§ **EXERCISE DESCRIPTION**: Retype every entry exactly, down to the last character.

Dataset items
-------------------------
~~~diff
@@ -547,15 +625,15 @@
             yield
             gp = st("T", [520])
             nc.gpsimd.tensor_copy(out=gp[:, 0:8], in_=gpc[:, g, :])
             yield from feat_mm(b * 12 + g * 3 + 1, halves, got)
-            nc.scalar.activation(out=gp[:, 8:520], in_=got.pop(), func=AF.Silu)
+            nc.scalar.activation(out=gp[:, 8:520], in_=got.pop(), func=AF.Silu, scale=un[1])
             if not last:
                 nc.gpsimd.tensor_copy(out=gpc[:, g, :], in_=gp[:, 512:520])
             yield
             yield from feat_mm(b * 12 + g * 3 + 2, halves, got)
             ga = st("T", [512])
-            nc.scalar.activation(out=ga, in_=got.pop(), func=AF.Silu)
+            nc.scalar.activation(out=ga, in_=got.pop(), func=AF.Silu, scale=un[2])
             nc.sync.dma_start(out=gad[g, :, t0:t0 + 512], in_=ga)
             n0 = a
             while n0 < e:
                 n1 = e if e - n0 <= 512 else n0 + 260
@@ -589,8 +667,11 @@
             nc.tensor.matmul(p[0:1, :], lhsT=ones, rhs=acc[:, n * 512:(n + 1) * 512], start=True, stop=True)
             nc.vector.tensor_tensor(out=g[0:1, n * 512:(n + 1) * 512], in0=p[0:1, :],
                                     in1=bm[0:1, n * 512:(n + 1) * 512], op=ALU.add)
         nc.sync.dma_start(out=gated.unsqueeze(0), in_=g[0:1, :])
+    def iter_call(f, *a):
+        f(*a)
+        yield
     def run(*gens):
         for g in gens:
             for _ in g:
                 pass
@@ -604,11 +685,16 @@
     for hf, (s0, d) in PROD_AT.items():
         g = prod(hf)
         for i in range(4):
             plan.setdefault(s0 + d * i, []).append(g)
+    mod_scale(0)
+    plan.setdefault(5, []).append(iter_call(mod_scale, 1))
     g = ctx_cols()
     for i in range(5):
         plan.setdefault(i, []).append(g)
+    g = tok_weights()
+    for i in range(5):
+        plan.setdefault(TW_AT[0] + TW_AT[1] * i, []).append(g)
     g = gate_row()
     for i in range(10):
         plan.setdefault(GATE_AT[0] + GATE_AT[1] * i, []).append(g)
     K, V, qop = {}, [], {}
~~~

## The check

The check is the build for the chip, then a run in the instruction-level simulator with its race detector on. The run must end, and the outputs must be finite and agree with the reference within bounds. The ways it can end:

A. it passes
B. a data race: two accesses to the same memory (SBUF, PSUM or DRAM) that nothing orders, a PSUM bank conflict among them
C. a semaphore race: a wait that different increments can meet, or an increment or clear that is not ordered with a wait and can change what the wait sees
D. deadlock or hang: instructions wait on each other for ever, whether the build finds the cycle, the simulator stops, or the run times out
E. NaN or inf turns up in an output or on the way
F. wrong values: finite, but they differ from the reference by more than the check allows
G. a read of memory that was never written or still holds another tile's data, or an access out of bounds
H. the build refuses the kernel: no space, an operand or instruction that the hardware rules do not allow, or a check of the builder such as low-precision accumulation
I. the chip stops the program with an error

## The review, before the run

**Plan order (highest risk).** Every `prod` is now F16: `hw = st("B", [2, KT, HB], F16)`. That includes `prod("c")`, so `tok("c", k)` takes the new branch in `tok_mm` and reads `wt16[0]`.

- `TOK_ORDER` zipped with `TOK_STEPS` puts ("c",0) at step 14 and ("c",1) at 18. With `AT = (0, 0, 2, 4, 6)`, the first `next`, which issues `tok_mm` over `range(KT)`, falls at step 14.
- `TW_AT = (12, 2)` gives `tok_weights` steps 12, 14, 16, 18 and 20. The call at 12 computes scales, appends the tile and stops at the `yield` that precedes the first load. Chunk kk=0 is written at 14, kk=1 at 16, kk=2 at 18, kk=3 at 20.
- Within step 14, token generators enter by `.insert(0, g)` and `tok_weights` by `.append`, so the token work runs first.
-------------------------
§ **RESULT OF THE EXERCISE**:
~~~diff
@@ -547,15 +625,15 @@
             yield
             gp = st("T", [520])
             nc.gpsimd.tensor_copy(out=gp[:, 0:8], in_=gpc[:, g, :])
             yield from feat_mm(b * 12 + g * 3 + 1, halves, got)
-            nc.scalar.activation(out=gp[:, 8:520], in_=got.pop(), func=AF.Silu)
+            nc.scalar.activation(out=gp[:, 8:520], in_=got.pop(), func=AF.Silu, scale=un[1])
             if not last:
                 nc.gpsimd.tensor_copy(out=gpc[:, g, :], in_=gp[:, 512:520])
             yield
             yield from feat_mm(b * 12 + g * 3 + 2, halves, got)
             ga = st("T", [512])
-            nc.scalar.activation(out=ga, in_=got.pop(), func=AF.Silu)
+            nc.scalar.activation(out=ga, in_=got.pop(), func=AF.Silu, scale=un[2])
             nc.sync.dma_start(out=gad[g, :, t0:t0 + 512], in_=ga)
             n0 = a
             while n0 < e:
                 n1 = e if e - n0 <= 512 else n0 + 260
@@ -589,8 +667,11 @@
             nc.tensor.matmul(p[0:1, :], lhsT=ones, rhs=acc[:, n * 512:(n + 1) * 512], start=True, stop=True)
             nc.vector.tensor_tensor(out=g[0:1, n * 512:(n + 1) * 512], in0=p[0:1, :],
                                     in1=bm[0:1, n * 512:(n + 1) * 512], op=ALU.add)
         nc.sync.dma_start(out=gated.unsqueeze(0), in_=g[0:1, :])
+    def iter_call(f, *a):
+        f(*a)
+        yield
     def run(*gens):
         for g in gens:
             for _ in g:
                 pass
@@ -604,11 +685,16 @@
     for hf, (s0, d) in PROD_AT.items():
         g = prod(hf)
         for i in range(4):
             plan.setdefault(s0 + d * i, []).append(g)
+    mod_scale(0)
+    plan.setdefault(5, []).append(iter_call(mod_scale, 1))
     g = ctx_cols()
     for i in range(5):
         plan.setdefault(i, []).append(g)
+    g = tok_weights()
+    for i in range(5):
+        plan.setdefault(TW_AT[0] + TW_AT[1] * i, []).append(g)
     g = gate_row()
     for i in range(10):
         plan.setdefault(GATE_AT[0] + GATE_AT[1] * i, []).append(g)
     K, V, qop = {}, [], {}
~~~

## The check

The check is the build for the chip, then a run in the instruction-level simulator with its race detector on. The run must end, and the outputs must be finite and agree with the reference within bounds. The ways it can end:

A. it passes
B. a data race: two accesses to the same memory (SBUF, PSUM or DRAM) that nothing orders, a PSUM bank conflict among them
C. a semaphore race: a wait that different increments can meet, or an increment or clear that is not ordered with a wait and can change what the wait sees
D. deadlock or hang: instructions wait on each other for ever, whether the build finds the cycle, the simulator stops, or the run times out
E. NaN or inf turns up in an output or on the way
F. wrong values: finite, but they differ from the reference by more than the check allows
G. a read of memory that was never written or still holds another tile's data, or an access out of bounds
H. the build refuses the kernel: no space, an operand or instruction that the hardware rules do not allow, or a check of the builder such as low-precision accumulation
I. the chip stops the program with an error

## The review, before the run

**Plan order (highest risk).** Every `prod` is now F16: `hw = st("B", [2, KT, HB], F16)`. That includes `prod("c")`, so `tok("c", k)` takes the new branch in `tok_mm` and reads `wt16[0]`.

- `TOK_ORDER` zipped with `TOK_STEPS` puts ("c",0) at step 14 and ("c",1) at 18. With `AT = (0, 0, 2, 4, 6)`, the first `next`, which issues `tok_mm` over `range(KT)`, falls at step 14.
- `TW_AT = (12, 2)` gives `tok_weights` steps 12, 14, 16, 18 and 20. The call at 12 computes scales, appends the tile and stops at the `yield` that precedes the first load. Chunk kk=0 is written at 14, kk=1 at 16, kk=2 at 18, kk=3 at 20.
- Within step 14, token generators enter by `.insert(0, g)` and `tok_weights` by `.append`, so the token work runs first.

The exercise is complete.